▸ Instructions to follow: Your answer should be every line of the records that contains the word "zero".

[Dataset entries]
——
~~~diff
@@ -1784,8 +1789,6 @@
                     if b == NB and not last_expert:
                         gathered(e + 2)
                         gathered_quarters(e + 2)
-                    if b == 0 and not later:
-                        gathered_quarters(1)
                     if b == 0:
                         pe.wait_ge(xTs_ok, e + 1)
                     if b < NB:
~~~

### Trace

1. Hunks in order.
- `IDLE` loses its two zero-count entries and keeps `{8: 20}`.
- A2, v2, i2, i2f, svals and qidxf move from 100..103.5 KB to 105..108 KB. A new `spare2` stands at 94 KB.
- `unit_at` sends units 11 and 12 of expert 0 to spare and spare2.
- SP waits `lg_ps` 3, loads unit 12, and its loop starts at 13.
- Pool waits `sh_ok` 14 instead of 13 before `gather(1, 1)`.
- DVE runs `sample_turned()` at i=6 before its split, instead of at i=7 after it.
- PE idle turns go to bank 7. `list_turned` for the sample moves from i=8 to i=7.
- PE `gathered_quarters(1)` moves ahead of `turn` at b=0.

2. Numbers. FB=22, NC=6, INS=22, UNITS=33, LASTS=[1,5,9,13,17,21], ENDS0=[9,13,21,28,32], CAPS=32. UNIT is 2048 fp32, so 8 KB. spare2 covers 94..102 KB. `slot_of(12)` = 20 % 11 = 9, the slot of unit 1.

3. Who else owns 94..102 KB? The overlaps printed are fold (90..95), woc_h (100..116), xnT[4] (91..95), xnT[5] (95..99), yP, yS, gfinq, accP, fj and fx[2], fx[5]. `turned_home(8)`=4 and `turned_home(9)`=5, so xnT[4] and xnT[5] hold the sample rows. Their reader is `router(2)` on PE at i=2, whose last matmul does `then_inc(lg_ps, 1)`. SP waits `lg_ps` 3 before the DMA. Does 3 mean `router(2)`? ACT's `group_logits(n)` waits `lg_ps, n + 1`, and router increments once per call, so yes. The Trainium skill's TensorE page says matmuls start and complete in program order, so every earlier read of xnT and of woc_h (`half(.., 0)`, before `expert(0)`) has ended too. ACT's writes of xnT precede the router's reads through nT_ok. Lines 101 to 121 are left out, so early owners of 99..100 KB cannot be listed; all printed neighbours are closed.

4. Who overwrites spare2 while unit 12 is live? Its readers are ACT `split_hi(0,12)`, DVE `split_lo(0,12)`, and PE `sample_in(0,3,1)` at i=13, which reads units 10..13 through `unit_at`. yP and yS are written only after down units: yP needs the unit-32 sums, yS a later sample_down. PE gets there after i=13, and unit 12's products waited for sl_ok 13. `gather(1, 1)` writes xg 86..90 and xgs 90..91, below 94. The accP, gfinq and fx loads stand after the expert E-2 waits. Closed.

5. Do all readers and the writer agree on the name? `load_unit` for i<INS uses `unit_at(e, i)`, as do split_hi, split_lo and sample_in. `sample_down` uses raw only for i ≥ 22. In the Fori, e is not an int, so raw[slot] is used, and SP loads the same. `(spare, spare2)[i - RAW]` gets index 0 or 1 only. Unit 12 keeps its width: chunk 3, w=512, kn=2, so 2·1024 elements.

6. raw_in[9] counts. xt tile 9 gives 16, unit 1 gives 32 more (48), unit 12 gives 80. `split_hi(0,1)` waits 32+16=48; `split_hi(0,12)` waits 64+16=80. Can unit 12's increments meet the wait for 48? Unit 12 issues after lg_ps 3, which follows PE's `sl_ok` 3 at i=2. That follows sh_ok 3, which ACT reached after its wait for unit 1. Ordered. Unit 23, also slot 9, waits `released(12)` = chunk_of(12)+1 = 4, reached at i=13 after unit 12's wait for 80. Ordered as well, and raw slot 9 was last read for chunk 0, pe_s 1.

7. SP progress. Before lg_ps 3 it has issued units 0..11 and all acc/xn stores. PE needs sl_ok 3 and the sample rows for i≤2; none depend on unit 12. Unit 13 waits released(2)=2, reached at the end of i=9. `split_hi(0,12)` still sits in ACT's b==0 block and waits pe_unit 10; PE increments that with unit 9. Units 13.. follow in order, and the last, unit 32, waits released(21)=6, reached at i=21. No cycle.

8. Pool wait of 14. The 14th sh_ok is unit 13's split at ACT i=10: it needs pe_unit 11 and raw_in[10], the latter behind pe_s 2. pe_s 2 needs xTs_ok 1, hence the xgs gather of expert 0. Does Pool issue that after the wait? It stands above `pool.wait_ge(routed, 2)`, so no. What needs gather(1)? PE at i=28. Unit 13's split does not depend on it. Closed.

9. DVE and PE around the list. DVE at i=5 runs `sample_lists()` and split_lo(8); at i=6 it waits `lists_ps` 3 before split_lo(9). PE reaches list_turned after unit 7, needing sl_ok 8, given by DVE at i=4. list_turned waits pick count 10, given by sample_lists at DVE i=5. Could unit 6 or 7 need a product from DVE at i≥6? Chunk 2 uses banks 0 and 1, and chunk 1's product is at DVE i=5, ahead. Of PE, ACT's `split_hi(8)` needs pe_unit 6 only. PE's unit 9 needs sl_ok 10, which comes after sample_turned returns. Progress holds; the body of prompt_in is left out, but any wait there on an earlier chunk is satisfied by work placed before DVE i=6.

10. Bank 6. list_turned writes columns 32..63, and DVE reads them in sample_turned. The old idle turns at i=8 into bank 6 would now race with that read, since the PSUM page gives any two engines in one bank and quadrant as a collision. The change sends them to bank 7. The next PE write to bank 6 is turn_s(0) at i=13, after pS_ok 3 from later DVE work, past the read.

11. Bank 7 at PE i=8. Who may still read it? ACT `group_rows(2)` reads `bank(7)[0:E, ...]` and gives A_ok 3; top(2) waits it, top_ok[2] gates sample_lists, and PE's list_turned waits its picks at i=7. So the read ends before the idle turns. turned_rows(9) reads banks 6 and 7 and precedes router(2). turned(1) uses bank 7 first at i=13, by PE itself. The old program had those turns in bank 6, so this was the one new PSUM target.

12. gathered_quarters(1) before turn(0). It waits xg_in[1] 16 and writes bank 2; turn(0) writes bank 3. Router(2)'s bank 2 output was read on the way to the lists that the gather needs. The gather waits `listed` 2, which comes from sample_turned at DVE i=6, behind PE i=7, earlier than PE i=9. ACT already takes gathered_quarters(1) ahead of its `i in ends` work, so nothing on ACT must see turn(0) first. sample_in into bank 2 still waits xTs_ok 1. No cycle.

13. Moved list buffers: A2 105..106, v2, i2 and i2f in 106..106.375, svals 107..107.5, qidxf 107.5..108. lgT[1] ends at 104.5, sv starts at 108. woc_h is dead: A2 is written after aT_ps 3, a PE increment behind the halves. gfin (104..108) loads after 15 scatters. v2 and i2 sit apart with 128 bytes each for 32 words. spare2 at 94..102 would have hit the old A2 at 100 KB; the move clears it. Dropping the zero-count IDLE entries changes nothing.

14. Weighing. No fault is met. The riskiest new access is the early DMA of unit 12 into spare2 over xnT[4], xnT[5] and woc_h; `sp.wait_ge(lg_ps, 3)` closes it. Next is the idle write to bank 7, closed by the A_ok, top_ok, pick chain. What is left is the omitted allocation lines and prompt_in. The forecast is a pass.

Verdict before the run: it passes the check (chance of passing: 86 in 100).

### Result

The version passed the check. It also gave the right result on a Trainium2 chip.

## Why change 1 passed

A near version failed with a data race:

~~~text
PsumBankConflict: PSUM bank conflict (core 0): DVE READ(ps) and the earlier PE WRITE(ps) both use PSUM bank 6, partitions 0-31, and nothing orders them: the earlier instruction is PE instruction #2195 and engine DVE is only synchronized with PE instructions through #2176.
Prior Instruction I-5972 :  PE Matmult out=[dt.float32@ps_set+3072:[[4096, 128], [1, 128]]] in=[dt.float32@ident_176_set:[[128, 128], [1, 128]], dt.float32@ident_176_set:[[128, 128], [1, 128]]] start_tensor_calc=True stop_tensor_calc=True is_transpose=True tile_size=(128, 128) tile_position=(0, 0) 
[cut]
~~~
——
▸ Exercise response:
- `IDLE` loses its two zero-count entries and keeps `{8: 20}`.
13. Moved list buffers: A2 105..106, v2, i2 and i2f in 106..106.375, svals 107..107.5, qidxf 107.5..108. lgT[1] ends at 104.5, sv starts at 108. woc_h is dead: A2 is written after aT_ps 3, a PE increment behind the halves. gfin (104..108) loads after 15 scatters. v2 and i2 sit apart with 128 bytes each for 32 words. spare2 at 94..102 would have hit the old A2 at 100 KB; the move clears it. Dropping the zero-count IDLE entries changes nothing.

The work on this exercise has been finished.